TASK INSTRUCTIONS:
How many lines within the records include the word "PSUM"? Only that number should be given.

--*--

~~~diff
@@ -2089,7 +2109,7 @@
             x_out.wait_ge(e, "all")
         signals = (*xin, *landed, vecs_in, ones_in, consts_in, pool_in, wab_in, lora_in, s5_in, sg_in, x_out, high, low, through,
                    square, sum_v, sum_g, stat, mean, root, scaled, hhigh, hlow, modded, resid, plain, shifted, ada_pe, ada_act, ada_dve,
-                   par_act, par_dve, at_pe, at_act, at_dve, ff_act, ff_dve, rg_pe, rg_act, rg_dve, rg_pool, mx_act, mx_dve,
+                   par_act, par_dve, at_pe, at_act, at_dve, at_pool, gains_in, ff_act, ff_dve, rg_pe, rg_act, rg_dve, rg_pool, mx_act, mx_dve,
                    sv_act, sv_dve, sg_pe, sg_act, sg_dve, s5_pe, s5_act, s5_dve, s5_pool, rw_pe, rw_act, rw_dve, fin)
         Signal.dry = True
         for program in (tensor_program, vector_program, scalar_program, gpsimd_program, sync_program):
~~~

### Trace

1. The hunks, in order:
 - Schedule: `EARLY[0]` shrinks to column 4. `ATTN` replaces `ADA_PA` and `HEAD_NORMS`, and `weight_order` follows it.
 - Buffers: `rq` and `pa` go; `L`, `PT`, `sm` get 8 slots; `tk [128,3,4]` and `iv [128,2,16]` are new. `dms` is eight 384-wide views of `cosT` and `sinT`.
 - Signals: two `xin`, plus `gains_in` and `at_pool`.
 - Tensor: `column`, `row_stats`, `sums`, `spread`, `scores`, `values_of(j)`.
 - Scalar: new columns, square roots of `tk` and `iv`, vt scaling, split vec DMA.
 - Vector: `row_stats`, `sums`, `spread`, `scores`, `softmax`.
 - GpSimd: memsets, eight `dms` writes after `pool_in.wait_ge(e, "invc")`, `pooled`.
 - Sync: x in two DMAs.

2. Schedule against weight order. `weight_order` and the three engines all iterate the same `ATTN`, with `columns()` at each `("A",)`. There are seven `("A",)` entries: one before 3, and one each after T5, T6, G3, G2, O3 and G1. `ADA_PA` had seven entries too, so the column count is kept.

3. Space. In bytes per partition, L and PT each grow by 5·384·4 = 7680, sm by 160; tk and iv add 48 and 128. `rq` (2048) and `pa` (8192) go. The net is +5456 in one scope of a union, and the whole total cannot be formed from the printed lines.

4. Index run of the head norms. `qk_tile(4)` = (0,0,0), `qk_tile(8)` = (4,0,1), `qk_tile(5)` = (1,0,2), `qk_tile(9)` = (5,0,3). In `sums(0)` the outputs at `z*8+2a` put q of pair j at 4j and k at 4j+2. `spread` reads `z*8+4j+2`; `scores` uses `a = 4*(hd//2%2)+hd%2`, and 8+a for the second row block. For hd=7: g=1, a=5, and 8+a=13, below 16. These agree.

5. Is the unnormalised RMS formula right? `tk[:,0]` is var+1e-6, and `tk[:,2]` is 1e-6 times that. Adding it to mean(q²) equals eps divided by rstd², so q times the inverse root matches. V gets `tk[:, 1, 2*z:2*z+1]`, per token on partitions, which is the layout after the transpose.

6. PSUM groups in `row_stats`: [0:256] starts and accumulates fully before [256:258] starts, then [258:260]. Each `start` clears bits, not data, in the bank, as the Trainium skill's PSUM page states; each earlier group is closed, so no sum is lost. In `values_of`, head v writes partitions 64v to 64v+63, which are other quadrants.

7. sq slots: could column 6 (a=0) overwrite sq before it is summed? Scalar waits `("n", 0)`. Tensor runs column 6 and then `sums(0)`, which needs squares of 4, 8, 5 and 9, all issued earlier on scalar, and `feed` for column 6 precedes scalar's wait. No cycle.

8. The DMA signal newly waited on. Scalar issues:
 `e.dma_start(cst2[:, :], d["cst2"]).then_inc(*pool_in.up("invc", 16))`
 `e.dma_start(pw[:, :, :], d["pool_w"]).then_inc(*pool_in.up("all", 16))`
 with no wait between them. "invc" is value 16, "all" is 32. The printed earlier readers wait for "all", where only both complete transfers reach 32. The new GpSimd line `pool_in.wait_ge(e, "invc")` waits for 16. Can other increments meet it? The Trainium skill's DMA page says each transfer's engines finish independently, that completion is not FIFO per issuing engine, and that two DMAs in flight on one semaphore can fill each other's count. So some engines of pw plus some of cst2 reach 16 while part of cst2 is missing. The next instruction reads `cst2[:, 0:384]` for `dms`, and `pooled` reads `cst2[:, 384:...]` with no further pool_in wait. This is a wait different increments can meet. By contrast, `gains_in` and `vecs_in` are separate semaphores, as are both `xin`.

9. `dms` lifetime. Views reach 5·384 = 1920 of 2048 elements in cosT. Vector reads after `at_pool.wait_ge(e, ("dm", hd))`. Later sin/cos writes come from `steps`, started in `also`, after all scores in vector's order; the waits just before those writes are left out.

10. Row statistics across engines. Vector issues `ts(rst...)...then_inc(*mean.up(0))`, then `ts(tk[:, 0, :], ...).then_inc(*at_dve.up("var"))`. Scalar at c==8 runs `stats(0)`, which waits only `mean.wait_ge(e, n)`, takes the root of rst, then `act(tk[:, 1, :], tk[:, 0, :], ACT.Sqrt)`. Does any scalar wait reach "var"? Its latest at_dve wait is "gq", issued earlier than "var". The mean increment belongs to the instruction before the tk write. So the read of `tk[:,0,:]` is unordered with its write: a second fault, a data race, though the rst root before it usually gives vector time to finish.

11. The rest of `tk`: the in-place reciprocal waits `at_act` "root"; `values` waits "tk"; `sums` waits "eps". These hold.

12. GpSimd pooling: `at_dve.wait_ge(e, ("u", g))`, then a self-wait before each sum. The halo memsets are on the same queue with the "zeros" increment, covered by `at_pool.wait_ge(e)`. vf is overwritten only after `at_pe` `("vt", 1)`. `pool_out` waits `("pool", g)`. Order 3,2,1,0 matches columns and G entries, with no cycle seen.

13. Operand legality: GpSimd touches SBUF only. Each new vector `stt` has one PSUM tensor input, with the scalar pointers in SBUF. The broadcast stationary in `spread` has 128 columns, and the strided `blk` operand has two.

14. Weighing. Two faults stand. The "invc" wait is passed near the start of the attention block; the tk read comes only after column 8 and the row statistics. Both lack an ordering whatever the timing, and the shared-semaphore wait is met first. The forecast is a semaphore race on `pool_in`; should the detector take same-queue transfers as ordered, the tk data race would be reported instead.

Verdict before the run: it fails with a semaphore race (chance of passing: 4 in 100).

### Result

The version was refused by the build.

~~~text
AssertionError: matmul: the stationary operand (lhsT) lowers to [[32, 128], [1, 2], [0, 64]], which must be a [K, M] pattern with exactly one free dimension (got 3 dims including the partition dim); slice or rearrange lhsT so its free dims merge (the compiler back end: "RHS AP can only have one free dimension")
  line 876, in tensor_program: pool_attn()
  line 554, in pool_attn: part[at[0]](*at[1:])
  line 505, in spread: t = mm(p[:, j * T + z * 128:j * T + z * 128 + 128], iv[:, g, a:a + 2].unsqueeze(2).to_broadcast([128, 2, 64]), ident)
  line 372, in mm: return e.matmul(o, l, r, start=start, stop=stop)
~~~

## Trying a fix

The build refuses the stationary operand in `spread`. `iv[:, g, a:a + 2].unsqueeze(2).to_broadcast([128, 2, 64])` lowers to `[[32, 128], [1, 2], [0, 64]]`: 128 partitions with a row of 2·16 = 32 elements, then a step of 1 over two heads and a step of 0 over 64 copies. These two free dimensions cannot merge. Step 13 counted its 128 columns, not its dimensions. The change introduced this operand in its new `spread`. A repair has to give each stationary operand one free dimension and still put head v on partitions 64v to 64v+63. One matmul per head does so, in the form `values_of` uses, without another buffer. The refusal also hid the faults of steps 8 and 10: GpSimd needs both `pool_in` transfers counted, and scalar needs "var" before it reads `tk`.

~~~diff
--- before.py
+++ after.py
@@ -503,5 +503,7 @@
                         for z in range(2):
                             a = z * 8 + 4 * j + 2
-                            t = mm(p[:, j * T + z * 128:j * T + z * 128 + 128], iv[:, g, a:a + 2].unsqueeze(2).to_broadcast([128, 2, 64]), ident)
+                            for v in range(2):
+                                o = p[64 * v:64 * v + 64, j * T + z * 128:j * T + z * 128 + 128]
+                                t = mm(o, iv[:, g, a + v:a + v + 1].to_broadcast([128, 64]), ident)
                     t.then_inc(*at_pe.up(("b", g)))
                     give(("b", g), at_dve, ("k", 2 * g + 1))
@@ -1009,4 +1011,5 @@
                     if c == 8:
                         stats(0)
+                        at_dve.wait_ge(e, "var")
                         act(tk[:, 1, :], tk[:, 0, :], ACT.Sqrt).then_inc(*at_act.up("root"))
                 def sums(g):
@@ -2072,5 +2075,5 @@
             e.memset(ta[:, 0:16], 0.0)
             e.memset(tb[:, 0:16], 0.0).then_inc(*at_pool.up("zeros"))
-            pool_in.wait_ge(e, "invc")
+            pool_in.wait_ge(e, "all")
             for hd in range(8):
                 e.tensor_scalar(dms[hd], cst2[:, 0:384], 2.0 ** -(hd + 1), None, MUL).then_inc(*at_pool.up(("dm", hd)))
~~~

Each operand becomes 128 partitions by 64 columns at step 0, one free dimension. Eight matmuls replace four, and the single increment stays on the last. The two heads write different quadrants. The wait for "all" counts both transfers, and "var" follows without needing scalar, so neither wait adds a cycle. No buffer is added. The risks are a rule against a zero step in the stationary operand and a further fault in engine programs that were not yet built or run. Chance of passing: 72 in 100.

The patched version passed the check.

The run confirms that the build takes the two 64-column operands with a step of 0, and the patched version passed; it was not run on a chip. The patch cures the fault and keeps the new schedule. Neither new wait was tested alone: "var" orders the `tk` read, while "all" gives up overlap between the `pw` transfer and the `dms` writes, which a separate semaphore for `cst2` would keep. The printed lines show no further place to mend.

--*--

WRITTEN SOLUTION:
2